(The task) If a line in the data holds "allocated", copy that line out in full.

(Records from a dataset)
■ ■ ■ ■ ■ ■ ■

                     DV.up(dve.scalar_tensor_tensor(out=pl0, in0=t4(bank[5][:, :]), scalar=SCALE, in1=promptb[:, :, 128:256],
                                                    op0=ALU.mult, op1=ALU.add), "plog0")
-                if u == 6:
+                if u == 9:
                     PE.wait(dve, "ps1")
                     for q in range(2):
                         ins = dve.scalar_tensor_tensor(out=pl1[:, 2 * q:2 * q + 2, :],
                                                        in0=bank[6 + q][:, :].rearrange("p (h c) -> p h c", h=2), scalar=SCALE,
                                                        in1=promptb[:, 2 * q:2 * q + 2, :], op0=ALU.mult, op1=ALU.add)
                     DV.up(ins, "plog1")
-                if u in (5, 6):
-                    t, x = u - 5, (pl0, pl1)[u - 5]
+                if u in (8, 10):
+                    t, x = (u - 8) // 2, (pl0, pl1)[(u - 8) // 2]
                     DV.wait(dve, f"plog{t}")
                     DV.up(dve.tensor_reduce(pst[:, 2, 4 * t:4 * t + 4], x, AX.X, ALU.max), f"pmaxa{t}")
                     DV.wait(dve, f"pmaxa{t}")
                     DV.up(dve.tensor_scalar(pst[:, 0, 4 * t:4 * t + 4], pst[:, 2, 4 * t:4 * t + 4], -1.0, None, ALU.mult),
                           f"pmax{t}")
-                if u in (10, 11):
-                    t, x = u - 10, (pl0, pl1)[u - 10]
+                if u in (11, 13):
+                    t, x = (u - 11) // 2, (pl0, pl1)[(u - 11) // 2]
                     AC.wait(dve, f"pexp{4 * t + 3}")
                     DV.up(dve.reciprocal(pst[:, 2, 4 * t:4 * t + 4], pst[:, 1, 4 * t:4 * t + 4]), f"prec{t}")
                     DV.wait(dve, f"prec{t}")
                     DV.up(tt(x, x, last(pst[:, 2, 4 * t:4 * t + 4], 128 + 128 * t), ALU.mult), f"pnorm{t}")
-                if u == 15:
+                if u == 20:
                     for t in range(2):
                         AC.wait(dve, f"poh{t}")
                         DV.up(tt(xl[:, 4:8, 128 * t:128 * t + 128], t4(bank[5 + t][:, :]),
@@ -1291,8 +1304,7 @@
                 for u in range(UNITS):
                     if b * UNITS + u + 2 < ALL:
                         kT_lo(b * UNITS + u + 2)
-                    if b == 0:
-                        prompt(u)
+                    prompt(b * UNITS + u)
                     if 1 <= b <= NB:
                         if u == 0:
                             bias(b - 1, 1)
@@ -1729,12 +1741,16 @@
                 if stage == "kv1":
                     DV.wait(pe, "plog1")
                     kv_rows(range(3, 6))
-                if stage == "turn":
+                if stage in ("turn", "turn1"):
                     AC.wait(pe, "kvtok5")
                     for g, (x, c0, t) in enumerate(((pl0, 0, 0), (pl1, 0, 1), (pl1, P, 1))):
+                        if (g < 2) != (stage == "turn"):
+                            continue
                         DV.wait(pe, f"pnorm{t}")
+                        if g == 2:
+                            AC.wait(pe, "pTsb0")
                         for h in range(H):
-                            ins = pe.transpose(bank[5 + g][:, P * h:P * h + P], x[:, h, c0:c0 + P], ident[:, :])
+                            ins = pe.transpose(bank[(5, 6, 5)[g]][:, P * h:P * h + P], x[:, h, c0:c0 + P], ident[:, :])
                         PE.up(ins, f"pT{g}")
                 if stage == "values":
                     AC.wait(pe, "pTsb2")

■ ■ ■ ■ ■ ■ ■

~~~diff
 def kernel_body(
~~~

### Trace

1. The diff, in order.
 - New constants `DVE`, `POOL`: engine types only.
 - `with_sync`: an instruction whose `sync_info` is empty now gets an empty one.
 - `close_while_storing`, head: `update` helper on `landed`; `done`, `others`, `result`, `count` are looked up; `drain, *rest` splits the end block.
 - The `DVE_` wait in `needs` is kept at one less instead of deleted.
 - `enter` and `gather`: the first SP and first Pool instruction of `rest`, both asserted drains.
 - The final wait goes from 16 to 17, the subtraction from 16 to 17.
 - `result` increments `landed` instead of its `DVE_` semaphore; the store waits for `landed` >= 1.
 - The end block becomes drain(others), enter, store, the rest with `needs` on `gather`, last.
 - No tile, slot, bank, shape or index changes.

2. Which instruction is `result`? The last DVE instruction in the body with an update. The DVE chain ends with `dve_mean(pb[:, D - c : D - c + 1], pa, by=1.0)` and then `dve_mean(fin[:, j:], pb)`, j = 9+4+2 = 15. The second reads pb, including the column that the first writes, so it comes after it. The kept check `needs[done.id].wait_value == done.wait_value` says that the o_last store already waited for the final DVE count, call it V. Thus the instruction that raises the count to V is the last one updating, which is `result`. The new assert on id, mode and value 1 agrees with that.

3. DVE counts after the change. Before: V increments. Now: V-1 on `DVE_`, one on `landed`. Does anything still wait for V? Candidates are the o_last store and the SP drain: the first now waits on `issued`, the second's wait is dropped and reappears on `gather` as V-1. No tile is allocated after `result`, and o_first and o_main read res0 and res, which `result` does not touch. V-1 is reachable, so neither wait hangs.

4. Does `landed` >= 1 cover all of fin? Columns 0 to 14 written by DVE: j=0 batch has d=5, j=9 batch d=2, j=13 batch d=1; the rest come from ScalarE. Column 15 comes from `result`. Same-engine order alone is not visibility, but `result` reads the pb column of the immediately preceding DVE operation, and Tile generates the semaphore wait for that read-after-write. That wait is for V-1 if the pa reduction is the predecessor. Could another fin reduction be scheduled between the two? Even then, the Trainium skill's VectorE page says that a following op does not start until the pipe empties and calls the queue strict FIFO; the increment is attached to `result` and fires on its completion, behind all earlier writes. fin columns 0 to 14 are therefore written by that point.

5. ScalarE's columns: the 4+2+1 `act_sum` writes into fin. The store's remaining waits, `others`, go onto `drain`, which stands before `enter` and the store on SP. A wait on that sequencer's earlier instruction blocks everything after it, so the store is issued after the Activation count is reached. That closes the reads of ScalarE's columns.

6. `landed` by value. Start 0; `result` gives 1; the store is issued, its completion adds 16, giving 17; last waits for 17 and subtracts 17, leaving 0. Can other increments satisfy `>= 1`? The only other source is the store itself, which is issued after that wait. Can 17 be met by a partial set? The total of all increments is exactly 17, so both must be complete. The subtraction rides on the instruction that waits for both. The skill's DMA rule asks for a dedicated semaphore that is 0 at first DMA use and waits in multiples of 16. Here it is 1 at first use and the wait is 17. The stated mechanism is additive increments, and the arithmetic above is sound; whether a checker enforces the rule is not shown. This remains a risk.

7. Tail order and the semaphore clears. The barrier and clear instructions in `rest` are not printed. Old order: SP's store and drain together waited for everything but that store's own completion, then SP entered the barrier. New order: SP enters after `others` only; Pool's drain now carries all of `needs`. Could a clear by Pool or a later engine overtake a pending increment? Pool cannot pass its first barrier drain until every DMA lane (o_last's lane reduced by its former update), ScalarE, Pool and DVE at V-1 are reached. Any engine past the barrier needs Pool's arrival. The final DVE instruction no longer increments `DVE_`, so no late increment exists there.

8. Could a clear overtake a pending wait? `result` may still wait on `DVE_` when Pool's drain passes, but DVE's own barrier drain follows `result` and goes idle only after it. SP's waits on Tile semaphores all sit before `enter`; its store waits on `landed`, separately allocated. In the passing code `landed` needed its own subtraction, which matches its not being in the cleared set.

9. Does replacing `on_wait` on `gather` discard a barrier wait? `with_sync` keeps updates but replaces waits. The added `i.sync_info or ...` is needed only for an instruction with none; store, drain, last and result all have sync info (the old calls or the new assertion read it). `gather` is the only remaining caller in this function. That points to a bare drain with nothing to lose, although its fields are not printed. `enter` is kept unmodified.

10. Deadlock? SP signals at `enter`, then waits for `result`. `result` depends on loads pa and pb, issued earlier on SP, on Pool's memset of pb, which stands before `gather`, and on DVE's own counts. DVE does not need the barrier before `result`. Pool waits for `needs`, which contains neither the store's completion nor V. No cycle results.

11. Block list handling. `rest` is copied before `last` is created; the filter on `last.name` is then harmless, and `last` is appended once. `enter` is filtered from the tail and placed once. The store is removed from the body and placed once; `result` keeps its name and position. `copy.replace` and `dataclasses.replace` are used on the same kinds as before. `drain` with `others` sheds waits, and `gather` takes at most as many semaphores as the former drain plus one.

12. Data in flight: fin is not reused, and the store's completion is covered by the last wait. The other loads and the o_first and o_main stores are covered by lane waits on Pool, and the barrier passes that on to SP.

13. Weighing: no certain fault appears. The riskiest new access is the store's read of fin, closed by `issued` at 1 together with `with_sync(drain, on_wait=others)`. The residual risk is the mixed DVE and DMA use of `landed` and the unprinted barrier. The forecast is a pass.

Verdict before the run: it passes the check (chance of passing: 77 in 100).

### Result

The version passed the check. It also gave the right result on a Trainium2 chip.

■ ■ ■ ■ ■ ■ ■

(Exercise response)
3. DVE counts after the change. Before: V increments. Now: V-1 on `DVE_`, one on `landed`. Does anything still wait for V? Candidates are the o_last store and the SP drain: the first now waits on `issued`, the second's wait is dropped and reappears on `gather` as V-1. No tile is allocated after `result`, and o_first and o_main read res0 and res, which `result` does not touch. V-1 is reachable, so neither wait hangs.
8. Could a clear overtake a pending wait? `result` may still wait on `DVE_` when Pool's drain passes, but DVE's own barrier drain follows `result` and goes idle only after it. SP's waits on Tile semaphores all sit before `enter`; its store waits on `landed`, separately allocated. In the passing code `landed` needed its own subtraction, which matches its not being in the cleared set.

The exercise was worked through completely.